[Saved entries]
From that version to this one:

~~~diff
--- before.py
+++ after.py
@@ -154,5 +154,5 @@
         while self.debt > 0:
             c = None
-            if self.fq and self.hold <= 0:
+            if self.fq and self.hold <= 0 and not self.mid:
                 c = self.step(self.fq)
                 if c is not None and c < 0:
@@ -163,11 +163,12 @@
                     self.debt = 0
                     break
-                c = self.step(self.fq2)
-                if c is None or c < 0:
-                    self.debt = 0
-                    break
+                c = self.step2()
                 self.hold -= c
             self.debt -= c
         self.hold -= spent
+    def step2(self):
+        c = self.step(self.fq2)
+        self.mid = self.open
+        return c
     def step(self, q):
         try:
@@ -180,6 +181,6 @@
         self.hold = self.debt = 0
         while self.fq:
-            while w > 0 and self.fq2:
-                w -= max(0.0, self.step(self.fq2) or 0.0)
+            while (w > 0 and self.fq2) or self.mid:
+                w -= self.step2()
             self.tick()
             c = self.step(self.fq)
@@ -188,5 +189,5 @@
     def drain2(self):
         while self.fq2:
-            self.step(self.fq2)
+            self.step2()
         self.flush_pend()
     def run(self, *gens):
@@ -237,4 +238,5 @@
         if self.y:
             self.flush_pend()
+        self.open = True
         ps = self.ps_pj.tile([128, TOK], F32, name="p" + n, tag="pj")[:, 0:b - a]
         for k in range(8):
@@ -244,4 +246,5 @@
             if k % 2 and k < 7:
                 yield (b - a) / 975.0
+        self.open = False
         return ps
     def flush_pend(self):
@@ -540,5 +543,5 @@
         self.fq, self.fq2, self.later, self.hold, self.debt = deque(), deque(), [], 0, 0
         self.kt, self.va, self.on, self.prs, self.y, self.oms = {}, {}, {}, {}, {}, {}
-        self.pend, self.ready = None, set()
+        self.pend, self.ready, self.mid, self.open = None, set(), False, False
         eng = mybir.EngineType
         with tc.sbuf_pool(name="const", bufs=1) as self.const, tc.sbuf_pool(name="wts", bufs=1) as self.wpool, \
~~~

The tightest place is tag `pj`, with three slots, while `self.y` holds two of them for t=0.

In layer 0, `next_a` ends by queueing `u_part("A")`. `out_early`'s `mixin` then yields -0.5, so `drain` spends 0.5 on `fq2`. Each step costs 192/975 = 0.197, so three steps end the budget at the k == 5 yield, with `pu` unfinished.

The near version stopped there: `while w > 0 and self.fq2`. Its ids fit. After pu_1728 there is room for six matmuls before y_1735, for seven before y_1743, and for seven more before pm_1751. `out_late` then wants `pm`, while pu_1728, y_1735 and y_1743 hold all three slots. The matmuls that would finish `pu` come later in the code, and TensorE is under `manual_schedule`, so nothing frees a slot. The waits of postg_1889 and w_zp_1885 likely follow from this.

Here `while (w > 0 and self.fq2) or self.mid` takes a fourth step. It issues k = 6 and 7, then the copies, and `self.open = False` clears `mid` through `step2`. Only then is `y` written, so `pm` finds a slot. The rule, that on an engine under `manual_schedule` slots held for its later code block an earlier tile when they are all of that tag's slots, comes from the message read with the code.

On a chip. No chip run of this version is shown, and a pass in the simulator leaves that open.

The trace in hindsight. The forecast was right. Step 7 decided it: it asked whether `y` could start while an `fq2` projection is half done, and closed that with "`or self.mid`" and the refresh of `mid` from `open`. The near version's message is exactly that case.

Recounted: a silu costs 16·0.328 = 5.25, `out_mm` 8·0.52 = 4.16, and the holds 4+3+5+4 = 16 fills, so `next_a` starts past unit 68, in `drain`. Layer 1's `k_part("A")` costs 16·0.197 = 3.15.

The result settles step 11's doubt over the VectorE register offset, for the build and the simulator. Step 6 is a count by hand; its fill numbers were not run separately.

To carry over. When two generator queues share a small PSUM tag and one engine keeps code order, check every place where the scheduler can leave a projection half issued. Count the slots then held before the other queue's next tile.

Action item
Where does the word "False" occur in the records? Return every line that holds it.

Your response
+        self.open = False
+        self.pend, self.ready, self.mid, self.open = None, set(), False, False
Here `while (w > 0 and self.fq2) or self.mid` takes a fourth step. It issues k = 6 and 7, then the copies, and `self.open = False` clears `mid` through `step2`. Only then is `y` written, so `pm` finds a slot. The rule, that on an engine under `manual_schedule` slots held for its later code block an earlier tile when they are all of that tag's slots, comes from the message read with the code.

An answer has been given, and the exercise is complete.